- _What to do_
Repeat the entries below exactly. Begin with the first line and end with the line that contains "pool.wait_ge(n_hf, o + k - 1)".

Entries shown: Begin

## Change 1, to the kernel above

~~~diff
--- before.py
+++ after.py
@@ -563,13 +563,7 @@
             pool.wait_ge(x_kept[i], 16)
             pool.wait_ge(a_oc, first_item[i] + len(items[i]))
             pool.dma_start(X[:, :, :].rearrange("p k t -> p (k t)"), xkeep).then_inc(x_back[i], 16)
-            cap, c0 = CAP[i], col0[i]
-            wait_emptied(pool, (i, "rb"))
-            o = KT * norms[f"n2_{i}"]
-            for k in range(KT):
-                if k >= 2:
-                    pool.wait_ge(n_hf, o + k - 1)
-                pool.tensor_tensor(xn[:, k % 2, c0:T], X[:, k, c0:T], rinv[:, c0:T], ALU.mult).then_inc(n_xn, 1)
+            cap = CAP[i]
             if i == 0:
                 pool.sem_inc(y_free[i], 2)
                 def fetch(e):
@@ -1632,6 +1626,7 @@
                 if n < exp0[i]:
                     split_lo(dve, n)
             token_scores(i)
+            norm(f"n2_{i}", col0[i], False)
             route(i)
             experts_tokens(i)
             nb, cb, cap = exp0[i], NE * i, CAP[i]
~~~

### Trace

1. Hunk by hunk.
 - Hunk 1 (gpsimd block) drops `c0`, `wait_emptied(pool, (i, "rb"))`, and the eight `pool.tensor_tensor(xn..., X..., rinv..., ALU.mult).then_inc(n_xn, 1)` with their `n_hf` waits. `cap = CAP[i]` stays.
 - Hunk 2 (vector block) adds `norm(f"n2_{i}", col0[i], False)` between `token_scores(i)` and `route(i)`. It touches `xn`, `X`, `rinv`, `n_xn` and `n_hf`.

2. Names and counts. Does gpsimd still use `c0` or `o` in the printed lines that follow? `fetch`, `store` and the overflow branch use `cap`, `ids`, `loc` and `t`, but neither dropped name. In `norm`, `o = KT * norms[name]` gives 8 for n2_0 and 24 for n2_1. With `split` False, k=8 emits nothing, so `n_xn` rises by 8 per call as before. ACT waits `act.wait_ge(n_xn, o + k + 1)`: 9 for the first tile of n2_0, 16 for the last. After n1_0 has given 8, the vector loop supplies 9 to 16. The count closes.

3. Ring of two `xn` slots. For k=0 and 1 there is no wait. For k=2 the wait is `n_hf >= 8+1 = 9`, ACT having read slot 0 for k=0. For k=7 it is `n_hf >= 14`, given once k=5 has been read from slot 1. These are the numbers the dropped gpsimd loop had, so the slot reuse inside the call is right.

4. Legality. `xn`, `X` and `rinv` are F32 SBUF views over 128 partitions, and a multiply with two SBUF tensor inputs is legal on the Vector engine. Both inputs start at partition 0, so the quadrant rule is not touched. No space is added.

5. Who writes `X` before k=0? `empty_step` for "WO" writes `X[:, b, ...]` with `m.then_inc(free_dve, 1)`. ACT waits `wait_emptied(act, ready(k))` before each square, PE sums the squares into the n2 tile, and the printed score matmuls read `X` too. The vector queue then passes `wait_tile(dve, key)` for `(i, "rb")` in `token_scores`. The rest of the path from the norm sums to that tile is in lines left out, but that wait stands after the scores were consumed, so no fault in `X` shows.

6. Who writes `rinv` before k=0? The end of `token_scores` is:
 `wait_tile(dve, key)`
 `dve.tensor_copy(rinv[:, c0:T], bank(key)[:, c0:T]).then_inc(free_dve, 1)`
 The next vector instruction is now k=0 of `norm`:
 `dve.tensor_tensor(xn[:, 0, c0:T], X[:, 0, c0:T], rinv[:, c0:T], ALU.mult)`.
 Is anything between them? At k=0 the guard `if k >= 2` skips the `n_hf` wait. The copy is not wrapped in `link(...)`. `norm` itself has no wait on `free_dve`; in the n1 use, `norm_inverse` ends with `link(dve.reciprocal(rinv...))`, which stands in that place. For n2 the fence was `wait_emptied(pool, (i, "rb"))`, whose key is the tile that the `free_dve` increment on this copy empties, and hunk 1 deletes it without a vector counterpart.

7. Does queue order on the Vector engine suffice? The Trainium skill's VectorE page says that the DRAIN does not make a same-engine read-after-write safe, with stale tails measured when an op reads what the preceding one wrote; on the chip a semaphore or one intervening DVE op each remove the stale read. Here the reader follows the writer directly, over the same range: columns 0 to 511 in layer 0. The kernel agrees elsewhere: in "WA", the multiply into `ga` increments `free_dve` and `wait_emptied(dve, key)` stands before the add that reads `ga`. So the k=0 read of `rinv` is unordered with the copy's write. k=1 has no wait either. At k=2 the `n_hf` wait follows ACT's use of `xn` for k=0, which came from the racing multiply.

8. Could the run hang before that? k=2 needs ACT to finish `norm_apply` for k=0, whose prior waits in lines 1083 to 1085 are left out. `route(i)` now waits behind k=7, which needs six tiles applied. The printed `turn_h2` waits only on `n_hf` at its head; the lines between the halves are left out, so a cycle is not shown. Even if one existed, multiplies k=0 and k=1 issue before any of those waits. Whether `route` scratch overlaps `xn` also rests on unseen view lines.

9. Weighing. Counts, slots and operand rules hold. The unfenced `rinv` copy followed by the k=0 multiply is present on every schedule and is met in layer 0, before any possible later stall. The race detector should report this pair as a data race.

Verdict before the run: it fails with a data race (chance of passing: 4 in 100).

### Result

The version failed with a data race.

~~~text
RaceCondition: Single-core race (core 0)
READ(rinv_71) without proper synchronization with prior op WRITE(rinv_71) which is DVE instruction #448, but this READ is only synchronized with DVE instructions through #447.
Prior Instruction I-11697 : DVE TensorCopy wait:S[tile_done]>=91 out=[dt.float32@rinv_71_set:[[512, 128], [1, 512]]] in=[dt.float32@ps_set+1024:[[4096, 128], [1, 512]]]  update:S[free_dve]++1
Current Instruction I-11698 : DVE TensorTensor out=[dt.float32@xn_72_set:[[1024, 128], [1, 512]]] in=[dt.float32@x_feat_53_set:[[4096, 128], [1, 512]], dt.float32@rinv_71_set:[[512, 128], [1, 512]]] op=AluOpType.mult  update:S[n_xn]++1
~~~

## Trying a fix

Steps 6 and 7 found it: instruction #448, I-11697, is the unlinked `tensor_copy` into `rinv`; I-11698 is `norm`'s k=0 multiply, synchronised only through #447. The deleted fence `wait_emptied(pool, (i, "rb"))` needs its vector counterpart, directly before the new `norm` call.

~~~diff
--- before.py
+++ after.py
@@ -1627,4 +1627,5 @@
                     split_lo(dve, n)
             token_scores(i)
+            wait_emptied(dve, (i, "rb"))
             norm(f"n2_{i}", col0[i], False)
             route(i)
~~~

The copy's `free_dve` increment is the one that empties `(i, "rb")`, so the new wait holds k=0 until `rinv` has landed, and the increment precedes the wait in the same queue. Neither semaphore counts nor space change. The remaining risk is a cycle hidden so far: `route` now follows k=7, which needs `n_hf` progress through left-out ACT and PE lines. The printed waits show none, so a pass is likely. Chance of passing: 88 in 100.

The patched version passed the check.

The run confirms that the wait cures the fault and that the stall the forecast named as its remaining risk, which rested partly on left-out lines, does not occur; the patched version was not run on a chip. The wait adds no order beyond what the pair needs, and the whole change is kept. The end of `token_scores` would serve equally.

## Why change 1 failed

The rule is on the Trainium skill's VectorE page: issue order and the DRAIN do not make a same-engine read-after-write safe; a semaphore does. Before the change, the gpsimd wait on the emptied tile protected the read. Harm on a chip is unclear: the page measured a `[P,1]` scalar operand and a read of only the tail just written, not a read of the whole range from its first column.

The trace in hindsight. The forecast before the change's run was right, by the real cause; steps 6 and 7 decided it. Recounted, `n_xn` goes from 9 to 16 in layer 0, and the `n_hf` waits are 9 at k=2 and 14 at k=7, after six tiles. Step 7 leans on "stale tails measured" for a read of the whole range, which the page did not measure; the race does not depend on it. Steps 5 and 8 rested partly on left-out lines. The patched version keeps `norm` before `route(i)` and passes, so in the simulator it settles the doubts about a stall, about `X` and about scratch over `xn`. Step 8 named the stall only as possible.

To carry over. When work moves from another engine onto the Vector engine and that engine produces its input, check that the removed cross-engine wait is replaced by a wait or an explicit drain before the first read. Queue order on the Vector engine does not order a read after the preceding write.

Entries shown: End

- _Output of the exercise_
## Change 1, to the kernel above

~~~diff
--- before.py
+++ after.py
@@ -563,13 +563,7 @@
             pool.wait_ge(x_kept[i], 16)
             pool.wait_ge(a_oc, first_item[i] + len(items[i]))
             pool.dma_start(X[:, :, :].rearrange("p k t -> p (k t)"), xkeep).then_inc(x_back[i], 16)
-            cap, c0 = CAP[i], col0[i]
-            wait_emptied(pool, (i, "rb"))
-            o = KT * norms[f"n2_{i}"]
-            for k in range(KT):
-                if k >= 2:
-                    pool.wait_ge(n_hf, o + k - 1)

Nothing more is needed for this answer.